*WORK TO COMPLETE*
Lines to return, exactly: from the line with "7. Operand readiness" to the line with "12. Last trip, cb" in the entries below, both included.

━━━ TASK MATERIAL

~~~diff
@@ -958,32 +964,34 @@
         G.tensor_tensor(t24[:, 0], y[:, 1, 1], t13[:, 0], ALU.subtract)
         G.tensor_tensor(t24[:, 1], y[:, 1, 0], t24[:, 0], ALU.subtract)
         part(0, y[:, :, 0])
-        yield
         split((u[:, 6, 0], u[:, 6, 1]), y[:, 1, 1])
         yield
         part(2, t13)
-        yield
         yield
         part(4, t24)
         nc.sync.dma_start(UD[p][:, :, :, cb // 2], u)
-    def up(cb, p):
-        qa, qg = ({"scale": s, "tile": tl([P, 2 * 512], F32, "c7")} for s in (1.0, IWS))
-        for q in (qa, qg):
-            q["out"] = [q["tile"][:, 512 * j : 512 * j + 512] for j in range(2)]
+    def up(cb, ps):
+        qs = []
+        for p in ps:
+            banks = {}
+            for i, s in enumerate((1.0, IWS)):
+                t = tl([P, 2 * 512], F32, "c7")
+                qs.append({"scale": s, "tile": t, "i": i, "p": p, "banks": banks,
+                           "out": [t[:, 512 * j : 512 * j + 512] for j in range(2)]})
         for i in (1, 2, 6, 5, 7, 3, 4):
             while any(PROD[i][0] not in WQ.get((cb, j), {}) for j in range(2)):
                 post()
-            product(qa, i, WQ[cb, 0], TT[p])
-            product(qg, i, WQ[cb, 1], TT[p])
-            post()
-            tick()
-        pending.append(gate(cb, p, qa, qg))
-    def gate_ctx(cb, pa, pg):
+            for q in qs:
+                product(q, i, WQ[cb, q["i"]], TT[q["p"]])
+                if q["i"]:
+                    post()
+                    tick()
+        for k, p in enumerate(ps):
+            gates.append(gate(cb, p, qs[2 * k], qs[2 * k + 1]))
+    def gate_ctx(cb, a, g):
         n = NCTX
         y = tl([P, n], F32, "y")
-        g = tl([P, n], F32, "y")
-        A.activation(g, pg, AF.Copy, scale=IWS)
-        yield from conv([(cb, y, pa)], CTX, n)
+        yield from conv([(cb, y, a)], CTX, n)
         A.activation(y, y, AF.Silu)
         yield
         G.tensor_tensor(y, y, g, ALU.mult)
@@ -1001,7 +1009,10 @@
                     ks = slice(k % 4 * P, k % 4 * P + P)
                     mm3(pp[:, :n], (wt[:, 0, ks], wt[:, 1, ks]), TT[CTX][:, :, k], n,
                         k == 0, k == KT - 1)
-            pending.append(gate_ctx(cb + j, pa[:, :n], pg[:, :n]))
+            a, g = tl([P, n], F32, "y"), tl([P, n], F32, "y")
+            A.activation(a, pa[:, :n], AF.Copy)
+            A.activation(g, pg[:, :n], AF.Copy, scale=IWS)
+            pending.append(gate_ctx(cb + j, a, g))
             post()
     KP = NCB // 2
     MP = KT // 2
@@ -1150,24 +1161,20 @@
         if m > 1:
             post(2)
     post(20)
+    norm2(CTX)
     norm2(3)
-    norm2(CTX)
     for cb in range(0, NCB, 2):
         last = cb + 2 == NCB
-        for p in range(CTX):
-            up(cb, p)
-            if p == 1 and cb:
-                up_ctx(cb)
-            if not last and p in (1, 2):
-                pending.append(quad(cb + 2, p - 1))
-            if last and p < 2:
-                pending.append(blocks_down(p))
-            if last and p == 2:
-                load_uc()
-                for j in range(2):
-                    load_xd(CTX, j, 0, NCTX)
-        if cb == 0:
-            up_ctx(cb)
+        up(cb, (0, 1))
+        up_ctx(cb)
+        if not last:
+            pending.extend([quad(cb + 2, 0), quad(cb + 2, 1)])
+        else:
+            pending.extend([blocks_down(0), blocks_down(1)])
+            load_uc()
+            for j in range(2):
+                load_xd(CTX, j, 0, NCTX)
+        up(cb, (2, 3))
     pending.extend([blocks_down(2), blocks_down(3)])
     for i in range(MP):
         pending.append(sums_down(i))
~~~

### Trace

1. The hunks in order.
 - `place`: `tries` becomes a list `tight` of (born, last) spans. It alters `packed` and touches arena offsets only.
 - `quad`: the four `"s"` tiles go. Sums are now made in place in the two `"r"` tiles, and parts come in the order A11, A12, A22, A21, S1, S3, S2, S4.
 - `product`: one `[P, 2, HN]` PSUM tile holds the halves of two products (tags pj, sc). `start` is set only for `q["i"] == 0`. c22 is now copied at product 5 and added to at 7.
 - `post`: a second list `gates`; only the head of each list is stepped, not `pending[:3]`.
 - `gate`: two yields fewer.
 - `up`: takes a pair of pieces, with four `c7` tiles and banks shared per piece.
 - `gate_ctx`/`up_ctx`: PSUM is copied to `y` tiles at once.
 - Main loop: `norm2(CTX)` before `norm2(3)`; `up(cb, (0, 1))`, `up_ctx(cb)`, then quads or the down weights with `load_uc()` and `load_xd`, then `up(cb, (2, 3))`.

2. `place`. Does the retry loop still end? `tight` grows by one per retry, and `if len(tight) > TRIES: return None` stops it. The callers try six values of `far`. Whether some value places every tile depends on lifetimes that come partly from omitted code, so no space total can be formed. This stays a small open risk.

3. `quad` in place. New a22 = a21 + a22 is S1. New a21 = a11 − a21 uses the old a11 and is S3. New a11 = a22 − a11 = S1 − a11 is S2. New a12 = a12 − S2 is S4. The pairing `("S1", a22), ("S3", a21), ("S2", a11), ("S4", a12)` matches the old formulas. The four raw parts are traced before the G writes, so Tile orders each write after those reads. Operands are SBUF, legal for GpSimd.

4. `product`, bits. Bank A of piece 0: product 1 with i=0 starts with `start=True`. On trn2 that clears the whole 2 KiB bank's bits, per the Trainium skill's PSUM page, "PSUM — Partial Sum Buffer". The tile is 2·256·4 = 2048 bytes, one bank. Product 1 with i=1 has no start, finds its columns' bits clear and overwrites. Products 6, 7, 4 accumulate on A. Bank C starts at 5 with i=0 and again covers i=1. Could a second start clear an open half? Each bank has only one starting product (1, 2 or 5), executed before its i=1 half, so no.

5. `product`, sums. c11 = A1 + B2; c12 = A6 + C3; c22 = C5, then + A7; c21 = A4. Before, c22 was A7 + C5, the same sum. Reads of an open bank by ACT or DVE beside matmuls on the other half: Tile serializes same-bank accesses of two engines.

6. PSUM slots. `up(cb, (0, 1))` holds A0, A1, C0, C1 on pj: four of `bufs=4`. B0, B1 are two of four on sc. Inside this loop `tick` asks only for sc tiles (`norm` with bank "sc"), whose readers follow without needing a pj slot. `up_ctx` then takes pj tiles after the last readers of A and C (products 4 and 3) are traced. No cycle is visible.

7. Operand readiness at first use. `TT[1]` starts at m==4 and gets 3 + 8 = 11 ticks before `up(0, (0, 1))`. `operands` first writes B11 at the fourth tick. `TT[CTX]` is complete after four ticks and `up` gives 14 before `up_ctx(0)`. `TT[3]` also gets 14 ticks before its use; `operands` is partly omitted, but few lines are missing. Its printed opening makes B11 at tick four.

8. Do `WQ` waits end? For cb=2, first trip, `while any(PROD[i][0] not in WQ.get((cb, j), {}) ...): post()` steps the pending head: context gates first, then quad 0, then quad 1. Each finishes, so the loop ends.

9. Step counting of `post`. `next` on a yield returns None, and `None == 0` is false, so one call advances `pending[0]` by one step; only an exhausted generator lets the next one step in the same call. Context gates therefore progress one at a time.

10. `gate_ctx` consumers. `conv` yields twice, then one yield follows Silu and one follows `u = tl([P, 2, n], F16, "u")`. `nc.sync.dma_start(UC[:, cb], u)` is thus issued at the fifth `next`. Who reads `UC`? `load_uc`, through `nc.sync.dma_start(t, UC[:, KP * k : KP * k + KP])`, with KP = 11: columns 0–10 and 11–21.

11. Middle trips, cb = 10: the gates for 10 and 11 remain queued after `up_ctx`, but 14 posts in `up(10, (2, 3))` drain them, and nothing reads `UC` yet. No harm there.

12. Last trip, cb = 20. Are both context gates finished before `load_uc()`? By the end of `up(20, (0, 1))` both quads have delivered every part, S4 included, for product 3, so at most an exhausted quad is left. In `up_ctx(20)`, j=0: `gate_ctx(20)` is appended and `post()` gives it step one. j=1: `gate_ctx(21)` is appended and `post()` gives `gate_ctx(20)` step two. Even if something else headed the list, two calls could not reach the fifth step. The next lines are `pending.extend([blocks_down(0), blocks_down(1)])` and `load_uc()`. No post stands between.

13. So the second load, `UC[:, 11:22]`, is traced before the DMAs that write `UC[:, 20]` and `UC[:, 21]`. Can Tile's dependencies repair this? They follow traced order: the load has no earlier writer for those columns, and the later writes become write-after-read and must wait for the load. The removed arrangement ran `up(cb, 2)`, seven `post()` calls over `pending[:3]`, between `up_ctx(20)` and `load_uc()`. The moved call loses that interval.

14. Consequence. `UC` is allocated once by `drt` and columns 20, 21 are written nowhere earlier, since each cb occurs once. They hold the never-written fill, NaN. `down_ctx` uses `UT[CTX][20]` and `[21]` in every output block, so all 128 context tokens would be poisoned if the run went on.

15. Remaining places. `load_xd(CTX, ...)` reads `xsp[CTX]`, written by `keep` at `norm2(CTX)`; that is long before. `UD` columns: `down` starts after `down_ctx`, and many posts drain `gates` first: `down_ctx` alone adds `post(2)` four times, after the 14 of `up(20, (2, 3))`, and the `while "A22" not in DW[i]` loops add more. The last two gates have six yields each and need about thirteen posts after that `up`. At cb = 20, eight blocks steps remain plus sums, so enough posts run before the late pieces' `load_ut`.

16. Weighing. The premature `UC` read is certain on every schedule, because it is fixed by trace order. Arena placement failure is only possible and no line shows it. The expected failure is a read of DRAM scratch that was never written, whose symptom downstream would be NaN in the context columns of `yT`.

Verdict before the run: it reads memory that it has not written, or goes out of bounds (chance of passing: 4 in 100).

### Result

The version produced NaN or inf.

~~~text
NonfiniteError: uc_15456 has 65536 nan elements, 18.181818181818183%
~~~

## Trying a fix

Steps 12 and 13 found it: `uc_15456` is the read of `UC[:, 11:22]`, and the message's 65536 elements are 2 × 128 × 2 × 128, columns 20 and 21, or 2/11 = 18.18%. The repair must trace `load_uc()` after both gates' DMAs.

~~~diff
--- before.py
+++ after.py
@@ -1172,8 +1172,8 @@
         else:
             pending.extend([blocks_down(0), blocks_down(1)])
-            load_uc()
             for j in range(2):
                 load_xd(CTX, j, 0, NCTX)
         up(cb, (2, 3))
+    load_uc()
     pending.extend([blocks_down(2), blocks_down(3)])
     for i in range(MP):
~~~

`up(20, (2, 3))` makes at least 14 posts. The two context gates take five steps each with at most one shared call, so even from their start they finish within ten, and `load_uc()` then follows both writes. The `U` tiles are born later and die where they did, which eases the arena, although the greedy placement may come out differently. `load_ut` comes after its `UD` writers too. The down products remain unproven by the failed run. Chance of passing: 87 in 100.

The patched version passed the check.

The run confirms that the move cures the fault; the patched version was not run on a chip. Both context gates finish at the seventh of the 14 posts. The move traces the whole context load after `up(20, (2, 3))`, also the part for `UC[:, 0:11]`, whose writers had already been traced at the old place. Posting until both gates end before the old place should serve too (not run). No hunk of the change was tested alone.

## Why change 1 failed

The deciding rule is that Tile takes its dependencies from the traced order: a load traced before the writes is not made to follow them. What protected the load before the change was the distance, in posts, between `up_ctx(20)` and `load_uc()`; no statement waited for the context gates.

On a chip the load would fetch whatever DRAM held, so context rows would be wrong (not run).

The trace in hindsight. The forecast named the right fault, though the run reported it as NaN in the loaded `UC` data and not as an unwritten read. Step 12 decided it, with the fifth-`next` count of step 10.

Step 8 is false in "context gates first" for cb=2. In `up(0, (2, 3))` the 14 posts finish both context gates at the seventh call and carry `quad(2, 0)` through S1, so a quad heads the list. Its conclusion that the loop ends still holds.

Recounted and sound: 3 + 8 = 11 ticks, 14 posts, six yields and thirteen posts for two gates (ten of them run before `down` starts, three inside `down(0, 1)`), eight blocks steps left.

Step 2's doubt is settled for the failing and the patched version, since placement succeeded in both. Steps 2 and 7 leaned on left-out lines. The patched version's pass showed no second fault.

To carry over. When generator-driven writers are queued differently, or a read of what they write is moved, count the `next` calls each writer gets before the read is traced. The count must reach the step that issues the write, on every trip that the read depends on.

━━━━━━

*OUTPUT OF THE TASK*
7. Operand readiness at first use. `TT[1]` starts at m==4 and gets 3 + 8 = 11 ticks before `up(0, (0, 1))`. `operands` first writes B11 at the fourth tick. `TT[CTX]` is complete after four ticks and `up` gives 14 before `up_ctx(0)`. `TT[3]` also gets 14 ticks before its use; `operands` is partly omitted, but few lines are missing. Its printed opening makes B11 at tick four.

8. Do `WQ` waits end? For cb=2, first trip, `while any(PROD[i][0] not in WQ.get((cb, j), {}) ...): post()` steps the pending head: context gates first, then quad 0, then quad 1. Each finishes, so the loop ends.

9. Step counting of `post`. `next` on a yield returns None, and `None == 0` is false, so one call advances `pending[0]` by one step; only an exhausted generator lets the next one step in the same call. Context gates therefore progress one at a time.

10. `gate_ctx` consumers. `conv` yields twice, then one yield follows Silu and one follows `u = tl([P, 2, n], F16, "u")`. `nc.sync.dma_start(UC[:, cb], u)` is thus issued at the fifth `next`. Who reads `UC`? `load_uc`, through `nc.sync.dma_start(t, UC[:, KP * k : KP * k + KP])`, with KP = 11: columns 0–10 and 11–21.

11. Middle trips, cb = 10: the gates for 10 and 11 remain queued after `up_ctx`, but 14 posts in `up(10, (2, 3))` drain them, and nothing reads `UC` yet. No harm there.

12. Last trip, cb = 20. Are both context gates finished before `load_uc()`? By the end of `up(20, (0, 1))` both quads have delivered every part, S4 included, for product 3, so at most an exhausted quad is left. In `up_ctx(20)`, j=0: `gate_ctx(20)` is appended and `post()` gives it step one. j=1: `gate_ctx(21)` is appended and `post()` gives `gate_ctx(20)` step two. Even if something else headed the list, two calls could not reach the fifth step. The next lines are `pending.extend([blocks_down(0), blocks_down(1)])` and `load_uc()`. No post stands between.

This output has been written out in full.